* Given data
=== Begin Enclosure ===
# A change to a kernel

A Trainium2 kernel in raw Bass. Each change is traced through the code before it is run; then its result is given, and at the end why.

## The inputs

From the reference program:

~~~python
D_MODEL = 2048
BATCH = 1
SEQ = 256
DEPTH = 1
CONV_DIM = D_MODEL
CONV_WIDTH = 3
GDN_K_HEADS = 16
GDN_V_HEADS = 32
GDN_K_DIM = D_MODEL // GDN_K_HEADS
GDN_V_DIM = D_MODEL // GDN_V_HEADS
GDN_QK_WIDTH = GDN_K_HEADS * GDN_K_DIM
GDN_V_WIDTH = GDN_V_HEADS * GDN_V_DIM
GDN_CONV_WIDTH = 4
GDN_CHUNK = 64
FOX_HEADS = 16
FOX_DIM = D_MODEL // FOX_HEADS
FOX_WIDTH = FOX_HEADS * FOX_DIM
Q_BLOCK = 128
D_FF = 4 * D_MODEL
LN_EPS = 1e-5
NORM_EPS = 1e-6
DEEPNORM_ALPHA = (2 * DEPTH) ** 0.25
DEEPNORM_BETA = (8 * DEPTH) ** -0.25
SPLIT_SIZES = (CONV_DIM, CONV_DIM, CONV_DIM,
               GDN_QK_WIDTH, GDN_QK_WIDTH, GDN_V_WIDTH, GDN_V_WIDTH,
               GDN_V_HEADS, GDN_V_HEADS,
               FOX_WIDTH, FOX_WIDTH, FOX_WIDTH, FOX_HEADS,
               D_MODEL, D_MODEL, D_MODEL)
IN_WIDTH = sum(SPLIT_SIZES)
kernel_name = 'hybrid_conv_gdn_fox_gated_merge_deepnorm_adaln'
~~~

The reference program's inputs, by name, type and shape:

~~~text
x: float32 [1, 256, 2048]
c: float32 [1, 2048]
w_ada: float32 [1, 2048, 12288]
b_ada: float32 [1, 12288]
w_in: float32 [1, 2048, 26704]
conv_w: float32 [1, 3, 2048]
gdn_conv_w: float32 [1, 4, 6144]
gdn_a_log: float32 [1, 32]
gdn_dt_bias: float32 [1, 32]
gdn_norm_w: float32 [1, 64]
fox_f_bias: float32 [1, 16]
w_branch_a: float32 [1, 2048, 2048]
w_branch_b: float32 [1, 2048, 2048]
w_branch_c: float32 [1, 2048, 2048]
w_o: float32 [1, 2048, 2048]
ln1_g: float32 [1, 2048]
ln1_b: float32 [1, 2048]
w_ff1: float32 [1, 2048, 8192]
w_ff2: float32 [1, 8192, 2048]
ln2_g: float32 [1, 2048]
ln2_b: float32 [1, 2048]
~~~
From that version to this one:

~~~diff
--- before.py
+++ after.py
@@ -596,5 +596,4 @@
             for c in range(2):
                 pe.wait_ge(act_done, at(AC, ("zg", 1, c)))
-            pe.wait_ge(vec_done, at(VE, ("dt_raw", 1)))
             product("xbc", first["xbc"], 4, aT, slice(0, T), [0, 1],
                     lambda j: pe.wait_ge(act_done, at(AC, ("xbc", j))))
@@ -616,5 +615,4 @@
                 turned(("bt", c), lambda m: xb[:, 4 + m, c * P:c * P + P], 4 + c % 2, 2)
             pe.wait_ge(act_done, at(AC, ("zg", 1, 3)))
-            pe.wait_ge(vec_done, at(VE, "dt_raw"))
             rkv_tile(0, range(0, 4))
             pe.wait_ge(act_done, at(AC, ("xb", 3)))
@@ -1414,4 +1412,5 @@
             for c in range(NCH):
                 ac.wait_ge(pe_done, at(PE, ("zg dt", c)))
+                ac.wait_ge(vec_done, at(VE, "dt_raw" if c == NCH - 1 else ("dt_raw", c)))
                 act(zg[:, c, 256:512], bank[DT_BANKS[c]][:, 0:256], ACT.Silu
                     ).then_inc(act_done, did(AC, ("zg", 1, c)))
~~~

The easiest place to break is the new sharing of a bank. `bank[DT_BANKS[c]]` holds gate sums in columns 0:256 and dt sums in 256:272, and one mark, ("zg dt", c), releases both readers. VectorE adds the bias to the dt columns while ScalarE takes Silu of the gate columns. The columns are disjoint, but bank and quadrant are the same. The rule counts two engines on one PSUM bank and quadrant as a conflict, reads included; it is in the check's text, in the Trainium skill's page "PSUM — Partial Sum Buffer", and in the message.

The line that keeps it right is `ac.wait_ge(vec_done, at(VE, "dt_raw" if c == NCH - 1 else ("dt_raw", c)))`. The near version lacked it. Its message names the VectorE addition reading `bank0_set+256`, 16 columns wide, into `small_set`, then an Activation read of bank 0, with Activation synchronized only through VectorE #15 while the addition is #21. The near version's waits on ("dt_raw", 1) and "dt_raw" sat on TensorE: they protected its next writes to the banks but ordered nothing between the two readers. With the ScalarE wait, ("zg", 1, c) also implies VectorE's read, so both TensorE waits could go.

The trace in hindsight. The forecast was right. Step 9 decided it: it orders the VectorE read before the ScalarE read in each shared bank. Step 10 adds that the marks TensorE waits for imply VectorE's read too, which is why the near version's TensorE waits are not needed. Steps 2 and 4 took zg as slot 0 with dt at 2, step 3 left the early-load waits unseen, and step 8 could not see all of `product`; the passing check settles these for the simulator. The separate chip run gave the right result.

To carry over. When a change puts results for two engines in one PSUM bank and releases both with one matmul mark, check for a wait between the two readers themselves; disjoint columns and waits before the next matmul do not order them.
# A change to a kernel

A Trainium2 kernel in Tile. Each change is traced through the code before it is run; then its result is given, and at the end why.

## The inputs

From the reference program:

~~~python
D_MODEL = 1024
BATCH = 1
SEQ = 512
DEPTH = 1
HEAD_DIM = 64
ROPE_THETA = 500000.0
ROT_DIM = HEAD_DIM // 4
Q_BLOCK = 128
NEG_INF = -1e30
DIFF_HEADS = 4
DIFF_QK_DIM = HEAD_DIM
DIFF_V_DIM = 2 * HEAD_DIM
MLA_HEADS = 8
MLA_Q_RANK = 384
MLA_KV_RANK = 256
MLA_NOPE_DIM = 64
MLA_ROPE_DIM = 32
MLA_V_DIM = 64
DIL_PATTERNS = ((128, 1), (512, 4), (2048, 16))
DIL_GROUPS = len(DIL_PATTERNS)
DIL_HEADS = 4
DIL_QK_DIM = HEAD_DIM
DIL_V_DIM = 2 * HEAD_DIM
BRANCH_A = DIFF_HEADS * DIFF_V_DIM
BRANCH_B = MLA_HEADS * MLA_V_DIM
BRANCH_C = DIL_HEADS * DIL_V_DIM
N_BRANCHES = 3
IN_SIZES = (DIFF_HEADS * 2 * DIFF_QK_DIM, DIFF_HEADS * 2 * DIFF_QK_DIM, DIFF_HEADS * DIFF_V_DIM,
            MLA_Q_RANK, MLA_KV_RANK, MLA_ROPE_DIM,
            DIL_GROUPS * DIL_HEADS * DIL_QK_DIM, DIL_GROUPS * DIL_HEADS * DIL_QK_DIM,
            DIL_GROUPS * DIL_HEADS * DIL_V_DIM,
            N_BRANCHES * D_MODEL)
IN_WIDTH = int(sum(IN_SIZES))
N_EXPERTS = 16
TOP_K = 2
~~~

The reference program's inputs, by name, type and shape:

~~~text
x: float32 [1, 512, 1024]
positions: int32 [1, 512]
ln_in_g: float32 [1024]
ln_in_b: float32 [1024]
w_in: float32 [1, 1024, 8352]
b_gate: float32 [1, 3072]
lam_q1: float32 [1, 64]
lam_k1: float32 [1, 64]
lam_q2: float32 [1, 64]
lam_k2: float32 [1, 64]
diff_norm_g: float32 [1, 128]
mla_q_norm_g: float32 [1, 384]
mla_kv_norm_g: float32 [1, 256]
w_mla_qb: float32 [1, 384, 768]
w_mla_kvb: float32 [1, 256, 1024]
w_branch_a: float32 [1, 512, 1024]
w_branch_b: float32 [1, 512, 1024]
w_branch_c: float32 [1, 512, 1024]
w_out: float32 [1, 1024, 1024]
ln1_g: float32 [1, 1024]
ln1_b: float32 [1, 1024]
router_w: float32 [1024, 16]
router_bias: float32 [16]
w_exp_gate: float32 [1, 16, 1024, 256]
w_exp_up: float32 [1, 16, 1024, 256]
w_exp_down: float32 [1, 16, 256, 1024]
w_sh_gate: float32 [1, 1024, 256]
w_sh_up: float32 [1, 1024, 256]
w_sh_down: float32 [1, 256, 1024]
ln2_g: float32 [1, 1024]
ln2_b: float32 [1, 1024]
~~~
=== End Enclosure ===
Only the lines from the beginning of the data above through the line containing "FOX_HEADS = 16" should be repeated, exactly as they appear.

# A change to a kernel

A Trainium2 kernel in raw Bass. Each change is traced through the code before it is run; then its result is given, and at the end why.

## The inputs

From the reference program:

~~~python
D_MODEL = 2048
BATCH = 1
SEQ = 256
DEPTH = 1
CONV_DIM = D_MODEL
CONV_WIDTH = 3
GDN_K_HEADS = 16
GDN_V_HEADS = 32
GDN_K_DIM = D_MODEL // GDN_K_HEADS
GDN_V_DIM = D_MODEL // GDN_V_HEADS
GDN_QK_WIDTH = GDN_K_HEADS * GDN_K_DIM
GDN_V_WIDTH = GDN_V_HEADS * GDN_V_DIM
GDN_CONV_WIDTH = 4
GDN_CHUNK = 64
FOX_HEADS = 16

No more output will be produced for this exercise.